--- PROVIDED DATA Enclosed Below ---
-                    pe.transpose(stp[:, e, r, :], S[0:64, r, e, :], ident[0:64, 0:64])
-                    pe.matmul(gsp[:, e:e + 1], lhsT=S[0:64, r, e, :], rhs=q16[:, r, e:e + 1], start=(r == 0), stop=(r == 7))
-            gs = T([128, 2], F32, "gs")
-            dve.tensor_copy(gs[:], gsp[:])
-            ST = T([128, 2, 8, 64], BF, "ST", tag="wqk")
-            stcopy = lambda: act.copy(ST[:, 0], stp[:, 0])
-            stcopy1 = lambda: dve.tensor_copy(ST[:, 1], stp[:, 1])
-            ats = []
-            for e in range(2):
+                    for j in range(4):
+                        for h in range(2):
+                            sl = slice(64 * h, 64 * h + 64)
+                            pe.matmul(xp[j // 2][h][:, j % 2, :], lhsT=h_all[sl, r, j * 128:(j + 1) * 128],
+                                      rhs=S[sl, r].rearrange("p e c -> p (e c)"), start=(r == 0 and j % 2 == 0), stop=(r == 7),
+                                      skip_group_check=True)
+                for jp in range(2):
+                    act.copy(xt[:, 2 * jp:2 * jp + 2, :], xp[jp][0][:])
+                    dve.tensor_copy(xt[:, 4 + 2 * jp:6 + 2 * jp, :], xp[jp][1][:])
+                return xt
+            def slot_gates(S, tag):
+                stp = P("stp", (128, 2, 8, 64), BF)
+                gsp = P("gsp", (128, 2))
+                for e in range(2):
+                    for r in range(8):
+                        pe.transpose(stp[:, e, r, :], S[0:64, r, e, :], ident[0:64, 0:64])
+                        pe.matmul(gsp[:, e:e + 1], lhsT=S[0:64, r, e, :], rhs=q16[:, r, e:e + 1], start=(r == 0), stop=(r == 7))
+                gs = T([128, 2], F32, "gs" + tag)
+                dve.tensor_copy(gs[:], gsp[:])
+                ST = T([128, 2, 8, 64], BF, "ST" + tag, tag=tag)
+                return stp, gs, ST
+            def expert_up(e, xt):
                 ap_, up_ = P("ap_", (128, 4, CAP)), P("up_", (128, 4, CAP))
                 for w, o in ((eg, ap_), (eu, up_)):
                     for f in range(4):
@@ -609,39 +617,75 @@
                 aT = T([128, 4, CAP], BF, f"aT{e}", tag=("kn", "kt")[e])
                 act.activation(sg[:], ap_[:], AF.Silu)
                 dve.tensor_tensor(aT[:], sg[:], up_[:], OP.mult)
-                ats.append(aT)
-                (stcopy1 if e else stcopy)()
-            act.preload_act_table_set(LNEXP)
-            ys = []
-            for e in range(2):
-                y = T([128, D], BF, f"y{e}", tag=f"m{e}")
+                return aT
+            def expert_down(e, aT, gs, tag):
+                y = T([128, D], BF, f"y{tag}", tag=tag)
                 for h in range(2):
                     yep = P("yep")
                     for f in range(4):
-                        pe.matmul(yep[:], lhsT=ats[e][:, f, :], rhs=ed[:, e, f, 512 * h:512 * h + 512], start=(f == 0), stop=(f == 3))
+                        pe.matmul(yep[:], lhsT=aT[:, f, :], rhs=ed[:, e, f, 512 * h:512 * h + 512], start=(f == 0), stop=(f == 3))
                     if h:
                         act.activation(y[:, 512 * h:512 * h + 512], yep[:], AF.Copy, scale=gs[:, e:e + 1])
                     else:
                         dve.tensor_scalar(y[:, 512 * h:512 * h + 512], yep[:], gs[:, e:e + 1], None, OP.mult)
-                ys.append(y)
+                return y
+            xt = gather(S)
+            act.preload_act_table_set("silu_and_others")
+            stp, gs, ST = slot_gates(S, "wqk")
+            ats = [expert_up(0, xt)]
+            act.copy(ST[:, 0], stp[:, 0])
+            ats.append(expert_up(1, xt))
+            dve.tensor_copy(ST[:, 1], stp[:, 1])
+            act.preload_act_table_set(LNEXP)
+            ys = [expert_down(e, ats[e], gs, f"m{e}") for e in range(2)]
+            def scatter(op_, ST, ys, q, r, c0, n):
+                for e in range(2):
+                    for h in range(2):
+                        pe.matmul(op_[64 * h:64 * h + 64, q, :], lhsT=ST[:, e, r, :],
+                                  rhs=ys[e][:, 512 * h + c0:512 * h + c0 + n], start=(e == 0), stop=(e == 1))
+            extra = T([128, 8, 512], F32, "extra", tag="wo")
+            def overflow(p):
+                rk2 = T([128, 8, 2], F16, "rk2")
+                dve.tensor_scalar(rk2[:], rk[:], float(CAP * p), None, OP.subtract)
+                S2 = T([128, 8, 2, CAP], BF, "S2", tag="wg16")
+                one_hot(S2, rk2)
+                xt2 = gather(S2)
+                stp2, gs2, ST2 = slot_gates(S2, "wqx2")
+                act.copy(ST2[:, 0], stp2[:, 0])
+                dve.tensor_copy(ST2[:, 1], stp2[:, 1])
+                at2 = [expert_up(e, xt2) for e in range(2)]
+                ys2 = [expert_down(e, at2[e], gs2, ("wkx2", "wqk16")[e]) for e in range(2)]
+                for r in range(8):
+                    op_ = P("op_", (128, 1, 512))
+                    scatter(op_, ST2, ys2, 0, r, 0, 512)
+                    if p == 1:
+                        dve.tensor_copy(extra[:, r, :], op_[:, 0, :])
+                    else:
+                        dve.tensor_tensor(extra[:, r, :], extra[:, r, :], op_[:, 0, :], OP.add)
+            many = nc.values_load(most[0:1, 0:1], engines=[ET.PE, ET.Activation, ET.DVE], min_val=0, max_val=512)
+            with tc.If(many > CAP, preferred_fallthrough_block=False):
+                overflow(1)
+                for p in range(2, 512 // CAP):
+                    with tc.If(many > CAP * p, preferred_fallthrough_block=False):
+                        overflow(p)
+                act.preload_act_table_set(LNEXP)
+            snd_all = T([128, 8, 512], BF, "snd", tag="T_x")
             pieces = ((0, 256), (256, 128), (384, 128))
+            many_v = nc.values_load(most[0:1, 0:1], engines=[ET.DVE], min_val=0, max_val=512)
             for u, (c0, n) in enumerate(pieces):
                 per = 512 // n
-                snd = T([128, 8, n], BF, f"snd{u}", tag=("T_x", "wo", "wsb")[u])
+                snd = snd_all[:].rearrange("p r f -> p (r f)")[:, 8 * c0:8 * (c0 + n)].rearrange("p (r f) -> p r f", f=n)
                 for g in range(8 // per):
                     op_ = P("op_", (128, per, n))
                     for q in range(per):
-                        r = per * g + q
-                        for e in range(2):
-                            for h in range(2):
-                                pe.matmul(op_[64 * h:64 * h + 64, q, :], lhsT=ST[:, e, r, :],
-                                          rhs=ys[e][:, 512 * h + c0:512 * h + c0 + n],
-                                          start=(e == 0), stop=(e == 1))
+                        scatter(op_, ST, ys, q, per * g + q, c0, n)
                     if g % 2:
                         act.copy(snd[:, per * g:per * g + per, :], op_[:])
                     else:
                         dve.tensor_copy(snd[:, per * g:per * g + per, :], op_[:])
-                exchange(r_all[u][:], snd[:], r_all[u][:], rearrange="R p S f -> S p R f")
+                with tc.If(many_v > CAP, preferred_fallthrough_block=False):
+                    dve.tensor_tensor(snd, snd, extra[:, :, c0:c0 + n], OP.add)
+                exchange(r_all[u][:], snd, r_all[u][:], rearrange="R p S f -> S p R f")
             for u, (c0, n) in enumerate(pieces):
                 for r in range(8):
--- End of Enclosed PROVIDED DATA ---
--- PROVIDED DATA Enclosed Below ---
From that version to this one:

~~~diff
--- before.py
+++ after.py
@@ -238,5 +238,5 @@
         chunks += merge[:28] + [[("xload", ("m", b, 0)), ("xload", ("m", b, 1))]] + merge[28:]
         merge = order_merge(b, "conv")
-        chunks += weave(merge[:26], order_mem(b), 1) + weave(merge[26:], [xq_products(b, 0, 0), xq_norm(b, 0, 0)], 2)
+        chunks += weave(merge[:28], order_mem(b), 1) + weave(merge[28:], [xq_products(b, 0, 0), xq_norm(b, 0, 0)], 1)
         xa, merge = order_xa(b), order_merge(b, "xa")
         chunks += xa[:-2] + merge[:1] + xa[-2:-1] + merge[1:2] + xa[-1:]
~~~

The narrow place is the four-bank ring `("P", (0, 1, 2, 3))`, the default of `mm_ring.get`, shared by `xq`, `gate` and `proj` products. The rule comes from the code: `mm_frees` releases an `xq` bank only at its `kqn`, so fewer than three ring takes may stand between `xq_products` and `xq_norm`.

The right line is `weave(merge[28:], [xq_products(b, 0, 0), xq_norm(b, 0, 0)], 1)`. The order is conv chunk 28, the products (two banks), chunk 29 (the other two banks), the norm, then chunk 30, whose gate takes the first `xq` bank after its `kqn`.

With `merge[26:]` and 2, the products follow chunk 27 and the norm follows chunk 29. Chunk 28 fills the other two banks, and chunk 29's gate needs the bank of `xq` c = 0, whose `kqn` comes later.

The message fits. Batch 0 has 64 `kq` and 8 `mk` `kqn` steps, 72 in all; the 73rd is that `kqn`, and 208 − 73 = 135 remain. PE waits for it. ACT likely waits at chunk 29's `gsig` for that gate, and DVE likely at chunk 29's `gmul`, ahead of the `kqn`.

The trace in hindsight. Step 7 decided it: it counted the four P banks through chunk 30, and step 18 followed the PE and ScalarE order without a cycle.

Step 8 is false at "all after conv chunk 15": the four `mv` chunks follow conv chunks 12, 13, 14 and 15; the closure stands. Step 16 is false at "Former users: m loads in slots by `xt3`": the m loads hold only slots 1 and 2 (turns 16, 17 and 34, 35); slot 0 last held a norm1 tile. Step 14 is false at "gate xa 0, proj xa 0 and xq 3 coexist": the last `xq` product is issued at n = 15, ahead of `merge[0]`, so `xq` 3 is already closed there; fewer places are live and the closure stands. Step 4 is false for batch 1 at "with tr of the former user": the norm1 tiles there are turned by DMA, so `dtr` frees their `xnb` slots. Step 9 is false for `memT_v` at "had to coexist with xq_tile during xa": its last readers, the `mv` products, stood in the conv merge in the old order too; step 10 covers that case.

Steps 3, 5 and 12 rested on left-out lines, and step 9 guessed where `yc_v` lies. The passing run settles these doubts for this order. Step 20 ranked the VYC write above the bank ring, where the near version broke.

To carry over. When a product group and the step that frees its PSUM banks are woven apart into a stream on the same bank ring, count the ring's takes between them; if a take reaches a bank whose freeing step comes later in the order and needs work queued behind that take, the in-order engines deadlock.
--- End of Enclosed PROVIDED DATA ---
--- PROVIDED DATA Enclosed Below ---
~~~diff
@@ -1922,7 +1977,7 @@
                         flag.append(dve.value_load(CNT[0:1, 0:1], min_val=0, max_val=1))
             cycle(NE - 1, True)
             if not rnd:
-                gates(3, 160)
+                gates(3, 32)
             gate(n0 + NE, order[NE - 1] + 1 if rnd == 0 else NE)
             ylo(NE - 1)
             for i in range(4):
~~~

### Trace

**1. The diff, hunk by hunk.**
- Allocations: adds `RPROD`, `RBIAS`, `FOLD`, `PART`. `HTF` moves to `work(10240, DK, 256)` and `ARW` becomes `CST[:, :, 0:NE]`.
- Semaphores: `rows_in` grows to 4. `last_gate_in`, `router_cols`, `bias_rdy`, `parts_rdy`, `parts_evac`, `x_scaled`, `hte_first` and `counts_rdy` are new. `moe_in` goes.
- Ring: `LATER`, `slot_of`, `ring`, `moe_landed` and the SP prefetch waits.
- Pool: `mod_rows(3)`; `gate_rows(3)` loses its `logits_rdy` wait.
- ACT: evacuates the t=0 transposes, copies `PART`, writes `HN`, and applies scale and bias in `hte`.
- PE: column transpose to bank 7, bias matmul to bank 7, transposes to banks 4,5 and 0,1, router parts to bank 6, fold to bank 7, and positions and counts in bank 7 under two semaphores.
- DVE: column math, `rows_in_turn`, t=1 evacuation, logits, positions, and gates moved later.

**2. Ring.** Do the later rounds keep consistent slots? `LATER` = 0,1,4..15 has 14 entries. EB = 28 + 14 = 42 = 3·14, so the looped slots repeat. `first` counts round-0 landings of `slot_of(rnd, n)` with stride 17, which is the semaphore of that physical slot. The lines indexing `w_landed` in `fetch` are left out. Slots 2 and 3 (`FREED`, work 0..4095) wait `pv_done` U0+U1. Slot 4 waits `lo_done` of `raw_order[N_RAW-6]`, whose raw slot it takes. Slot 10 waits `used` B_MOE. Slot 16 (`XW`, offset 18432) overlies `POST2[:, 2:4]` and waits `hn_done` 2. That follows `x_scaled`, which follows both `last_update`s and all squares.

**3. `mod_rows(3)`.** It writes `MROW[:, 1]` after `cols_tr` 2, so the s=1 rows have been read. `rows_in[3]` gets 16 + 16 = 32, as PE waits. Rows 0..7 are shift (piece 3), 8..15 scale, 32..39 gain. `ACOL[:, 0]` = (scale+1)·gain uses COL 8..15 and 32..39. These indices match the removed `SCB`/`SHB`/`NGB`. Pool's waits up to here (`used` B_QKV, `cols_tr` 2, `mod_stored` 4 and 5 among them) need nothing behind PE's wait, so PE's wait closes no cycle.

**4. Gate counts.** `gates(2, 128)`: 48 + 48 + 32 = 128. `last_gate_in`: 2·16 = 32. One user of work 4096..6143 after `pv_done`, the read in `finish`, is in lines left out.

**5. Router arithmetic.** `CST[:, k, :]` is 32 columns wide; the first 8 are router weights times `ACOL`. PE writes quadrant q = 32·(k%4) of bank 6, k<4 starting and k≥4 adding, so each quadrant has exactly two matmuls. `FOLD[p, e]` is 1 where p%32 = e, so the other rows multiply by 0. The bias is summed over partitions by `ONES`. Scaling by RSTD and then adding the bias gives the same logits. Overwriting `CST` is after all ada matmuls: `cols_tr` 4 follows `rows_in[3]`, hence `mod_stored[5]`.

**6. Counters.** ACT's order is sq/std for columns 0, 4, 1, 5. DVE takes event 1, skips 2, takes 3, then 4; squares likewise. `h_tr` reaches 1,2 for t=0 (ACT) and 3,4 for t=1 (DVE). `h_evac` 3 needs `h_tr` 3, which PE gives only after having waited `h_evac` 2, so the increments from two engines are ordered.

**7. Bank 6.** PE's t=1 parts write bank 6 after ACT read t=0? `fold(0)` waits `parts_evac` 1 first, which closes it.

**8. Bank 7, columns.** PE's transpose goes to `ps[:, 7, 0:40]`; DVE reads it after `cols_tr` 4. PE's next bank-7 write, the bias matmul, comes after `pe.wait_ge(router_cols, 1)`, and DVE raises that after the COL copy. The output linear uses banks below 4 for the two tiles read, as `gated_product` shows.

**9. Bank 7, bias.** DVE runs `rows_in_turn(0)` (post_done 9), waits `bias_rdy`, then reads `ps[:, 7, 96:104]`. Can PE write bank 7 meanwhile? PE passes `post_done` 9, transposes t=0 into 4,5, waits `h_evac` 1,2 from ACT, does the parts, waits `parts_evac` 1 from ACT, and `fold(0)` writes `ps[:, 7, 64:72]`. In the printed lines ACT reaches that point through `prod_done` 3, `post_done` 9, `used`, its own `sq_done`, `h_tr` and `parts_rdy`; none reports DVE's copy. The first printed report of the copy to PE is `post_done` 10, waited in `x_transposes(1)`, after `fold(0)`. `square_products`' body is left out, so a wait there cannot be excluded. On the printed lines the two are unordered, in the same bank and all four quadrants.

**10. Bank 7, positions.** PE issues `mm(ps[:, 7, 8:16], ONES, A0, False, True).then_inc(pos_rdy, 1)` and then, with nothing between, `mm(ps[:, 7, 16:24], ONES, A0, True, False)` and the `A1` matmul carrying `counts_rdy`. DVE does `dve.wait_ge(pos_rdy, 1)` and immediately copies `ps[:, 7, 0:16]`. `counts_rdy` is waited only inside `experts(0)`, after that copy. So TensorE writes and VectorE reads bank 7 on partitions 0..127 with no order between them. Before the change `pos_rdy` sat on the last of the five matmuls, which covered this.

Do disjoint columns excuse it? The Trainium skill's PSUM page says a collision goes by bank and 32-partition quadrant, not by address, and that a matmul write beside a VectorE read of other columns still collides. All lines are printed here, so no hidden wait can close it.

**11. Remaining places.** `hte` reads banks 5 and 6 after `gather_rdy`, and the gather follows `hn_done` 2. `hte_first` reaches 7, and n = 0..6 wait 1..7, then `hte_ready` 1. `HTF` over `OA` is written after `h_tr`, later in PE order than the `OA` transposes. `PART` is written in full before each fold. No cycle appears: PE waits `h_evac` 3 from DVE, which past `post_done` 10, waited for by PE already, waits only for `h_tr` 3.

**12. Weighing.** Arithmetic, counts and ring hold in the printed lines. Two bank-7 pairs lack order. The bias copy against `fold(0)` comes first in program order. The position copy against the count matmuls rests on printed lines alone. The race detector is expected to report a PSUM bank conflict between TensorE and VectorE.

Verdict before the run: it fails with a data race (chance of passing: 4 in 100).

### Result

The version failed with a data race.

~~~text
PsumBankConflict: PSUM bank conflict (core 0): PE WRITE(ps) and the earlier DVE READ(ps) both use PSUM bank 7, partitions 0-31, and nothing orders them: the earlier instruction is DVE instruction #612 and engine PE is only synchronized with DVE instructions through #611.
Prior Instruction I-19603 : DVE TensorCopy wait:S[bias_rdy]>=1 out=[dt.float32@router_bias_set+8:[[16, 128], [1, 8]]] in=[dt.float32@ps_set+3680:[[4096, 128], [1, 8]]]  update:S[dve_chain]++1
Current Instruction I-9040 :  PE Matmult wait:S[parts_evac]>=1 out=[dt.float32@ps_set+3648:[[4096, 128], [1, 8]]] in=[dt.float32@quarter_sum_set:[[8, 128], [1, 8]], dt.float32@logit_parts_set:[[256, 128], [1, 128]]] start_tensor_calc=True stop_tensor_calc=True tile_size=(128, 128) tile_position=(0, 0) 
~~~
--- End of Enclosed PROVIDED DATA ---
TASK DESCRIPTION: Starting at the line above that contains "closes no cycle.", write out each line exactly until the line that contains "Bank 7, columns.**" has been written, and stop there.

TASK OUTPUT:
**3. `mod_rows(3)`.** It writes `MROW[:, 1]` after `cols_tr` 2, so the s=1 rows have been read. `rows_in[3]` gets 16 + 16 = 32, as PE waits. Rows 0..7 are shift (piece 3), 8..15 scale, 32..39 gain. `ACOL[:, 0]` = (scale+1)·gain uses COL 8..15 and 32..39. These indices match the removed `SCB`/`SHB`/`NGB`. Pool's waits up to here (`used` B_QKV, `cols_tr` 2, `mod_stored` 4 and 5 among them) need nothing behind PE's wait, so PE's wait closes no cycle.

**4. Gate counts.** `gates(2, 128)`: 48 + 48 + 32 = 128. `last_gate_in`: 2·16 = 32. One user of work 4096..6143 after `pv_done`, the read in `finish`, is in lines left out.

**5. Router arithmetic.** `CST[:, k, :]` is 32 columns wide; the first 8 are router weights times `ACOL`. PE writes quadrant q = 32·(k%4) of bank 6, k<4 starting and k≥4 adding, so each quadrant has exactly two matmuls. `FOLD[p, e]` is 1 where p%32 = e, so the other rows multiply by 0. The bias is summed over partitions by `ONES`. Scaling by RSTD and then adding the bias gives the same logits. Overwriting `CST` is after all ada matmuls: `cols_tr` 4 follows `rows_in[3]`, hence `mod_stored[5]`.

**6. Counters.** ACT's order is sq/std for columns 0, 4, 1, 5. DVE takes event 1, skips 2, takes 3, then 4; squares likewise. `h_tr` reaches 1,2 for t=0 (ACT) and 3,4 for t=1 (DVE). `h_evac` 3 needs `h_tr` 3, which PE gives only after having waited `h_evac` 2, so the increments from two engines are ordered.

**7. Bank 6.** PE's t=1 parts write bank 6 after ACT read t=0? `fold(0)` waits `parts_evac` 1 first, which closes it.

**8. Bank 7, columns.** PE's transpose goes to `ps[:, 7, 0:40]`; DVE reads it after `cols_tr` 4. PE's next bank-7 write, the bias matmul, comes after `pe.wait_ge(router_cols, 1)`, and DVE raises that after the COL copy. The output linear uses banks below 4 for the two tiles read, as `gated_product` shows.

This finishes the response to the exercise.